◆ Task statement
When you reach the line containing "a ready-shaped source." in the records below, start copying exactly, and stop once you have copied the line containing "matmul moves first.".

(Excerpts from a dataset)
☆ ☆ ☆ ☆ ☆ ☆ ☆

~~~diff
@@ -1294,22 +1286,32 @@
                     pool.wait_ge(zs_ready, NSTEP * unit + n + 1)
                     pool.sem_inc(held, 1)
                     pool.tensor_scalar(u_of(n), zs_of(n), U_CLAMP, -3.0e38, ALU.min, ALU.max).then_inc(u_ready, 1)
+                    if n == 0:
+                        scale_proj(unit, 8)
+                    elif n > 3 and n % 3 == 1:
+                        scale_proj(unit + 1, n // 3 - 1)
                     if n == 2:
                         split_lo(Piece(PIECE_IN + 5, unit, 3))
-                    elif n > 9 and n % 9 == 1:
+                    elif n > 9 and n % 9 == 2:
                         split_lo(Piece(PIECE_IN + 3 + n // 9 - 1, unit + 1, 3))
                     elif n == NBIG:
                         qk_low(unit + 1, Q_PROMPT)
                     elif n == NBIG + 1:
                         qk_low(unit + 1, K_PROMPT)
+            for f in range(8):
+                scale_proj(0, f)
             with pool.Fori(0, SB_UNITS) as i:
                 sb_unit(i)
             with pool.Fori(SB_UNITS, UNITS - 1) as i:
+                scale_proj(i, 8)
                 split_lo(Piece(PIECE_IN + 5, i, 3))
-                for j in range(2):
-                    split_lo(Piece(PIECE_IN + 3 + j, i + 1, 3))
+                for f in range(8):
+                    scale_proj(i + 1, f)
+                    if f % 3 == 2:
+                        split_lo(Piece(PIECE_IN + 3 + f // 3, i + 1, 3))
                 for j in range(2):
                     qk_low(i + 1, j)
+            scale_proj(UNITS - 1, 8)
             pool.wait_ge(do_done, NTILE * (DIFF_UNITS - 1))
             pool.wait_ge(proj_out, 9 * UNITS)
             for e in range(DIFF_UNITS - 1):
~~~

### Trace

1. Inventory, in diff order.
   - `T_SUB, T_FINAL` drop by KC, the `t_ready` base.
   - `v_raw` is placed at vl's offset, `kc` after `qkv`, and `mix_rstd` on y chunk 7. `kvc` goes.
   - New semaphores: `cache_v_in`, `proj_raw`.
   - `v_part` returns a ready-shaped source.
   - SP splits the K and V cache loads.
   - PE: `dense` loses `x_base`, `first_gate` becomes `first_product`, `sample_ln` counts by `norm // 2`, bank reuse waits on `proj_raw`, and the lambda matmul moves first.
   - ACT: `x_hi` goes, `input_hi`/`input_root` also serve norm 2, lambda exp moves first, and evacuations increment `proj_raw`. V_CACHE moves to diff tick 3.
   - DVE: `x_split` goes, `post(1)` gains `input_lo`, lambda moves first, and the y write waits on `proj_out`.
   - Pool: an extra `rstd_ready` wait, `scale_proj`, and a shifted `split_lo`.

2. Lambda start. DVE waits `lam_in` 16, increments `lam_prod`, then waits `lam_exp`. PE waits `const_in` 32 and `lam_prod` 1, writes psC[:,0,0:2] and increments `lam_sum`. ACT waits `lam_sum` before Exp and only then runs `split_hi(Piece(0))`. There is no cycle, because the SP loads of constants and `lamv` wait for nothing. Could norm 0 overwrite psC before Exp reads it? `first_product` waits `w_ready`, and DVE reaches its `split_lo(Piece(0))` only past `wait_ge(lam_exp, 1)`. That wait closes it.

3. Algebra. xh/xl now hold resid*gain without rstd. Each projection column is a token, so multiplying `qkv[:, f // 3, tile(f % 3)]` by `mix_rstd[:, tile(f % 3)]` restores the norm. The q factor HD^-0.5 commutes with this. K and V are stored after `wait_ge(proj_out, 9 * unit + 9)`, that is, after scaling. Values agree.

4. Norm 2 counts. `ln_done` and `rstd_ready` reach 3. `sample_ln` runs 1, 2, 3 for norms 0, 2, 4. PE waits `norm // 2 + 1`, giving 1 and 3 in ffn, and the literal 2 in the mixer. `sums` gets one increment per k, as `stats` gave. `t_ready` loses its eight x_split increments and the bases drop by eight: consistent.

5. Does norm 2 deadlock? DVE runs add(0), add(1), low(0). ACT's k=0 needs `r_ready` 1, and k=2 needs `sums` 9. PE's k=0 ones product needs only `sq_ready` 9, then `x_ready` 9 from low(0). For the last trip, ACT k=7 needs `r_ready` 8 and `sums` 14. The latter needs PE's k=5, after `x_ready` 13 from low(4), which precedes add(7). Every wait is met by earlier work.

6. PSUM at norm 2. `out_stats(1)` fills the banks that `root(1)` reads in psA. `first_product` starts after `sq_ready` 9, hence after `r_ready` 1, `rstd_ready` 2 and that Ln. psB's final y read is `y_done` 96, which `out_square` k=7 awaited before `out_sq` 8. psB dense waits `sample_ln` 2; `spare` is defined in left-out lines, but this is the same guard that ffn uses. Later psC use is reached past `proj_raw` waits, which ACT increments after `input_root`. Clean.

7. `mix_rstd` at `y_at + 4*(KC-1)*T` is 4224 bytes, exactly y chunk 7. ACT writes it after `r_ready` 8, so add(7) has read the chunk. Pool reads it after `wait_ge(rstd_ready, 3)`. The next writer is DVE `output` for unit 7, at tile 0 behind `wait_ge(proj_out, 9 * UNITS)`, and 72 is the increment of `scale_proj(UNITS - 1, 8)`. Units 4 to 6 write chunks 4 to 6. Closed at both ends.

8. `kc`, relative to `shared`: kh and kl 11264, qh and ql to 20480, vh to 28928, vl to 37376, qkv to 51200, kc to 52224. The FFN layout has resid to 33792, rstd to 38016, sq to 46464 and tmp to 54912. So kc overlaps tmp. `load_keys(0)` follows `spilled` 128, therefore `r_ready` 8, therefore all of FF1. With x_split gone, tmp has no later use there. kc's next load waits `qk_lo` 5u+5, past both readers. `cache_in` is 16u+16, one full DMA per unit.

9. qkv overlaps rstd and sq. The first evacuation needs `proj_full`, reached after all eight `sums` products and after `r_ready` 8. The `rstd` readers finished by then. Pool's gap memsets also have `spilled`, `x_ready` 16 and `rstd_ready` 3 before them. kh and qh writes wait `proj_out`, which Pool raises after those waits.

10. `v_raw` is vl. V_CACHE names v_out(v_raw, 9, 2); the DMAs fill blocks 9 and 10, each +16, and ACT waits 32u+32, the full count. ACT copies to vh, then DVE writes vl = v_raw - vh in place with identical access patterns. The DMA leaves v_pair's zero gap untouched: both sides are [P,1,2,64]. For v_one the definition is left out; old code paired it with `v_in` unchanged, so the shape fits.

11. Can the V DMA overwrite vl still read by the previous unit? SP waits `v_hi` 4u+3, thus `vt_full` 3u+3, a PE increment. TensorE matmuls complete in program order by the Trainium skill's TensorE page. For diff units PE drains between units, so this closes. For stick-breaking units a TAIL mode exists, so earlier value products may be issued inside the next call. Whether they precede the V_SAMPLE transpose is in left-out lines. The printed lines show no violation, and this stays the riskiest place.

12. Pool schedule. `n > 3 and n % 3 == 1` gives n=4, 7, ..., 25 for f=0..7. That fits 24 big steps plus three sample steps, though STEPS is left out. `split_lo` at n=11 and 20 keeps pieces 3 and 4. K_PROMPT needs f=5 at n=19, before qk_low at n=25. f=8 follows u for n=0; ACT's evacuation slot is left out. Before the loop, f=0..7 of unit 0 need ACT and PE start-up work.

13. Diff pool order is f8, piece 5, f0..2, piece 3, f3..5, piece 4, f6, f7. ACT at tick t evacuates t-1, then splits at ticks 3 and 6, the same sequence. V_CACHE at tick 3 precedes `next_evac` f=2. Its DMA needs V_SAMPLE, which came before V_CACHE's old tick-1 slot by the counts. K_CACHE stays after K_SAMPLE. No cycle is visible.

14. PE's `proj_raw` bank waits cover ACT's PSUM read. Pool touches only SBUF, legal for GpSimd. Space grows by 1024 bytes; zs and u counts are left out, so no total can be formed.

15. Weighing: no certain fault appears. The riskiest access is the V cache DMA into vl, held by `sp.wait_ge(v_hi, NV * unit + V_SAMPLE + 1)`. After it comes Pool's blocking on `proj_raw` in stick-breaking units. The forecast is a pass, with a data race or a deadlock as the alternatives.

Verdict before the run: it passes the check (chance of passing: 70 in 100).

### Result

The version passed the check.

☆ ☆ ☆ ☆ ☆ ☆ ☆

◆ Your response
   - `v_part` returns a ready-shaped source.
   - SP splits the K and V cache loads.
   - PE: `dense` loses `x_base`, `first_gate` becomes `first_product`, `sample_ln` counts by `norm // 2`, bank reuse waits on `proj_raw`, and the lambda matmul moves first.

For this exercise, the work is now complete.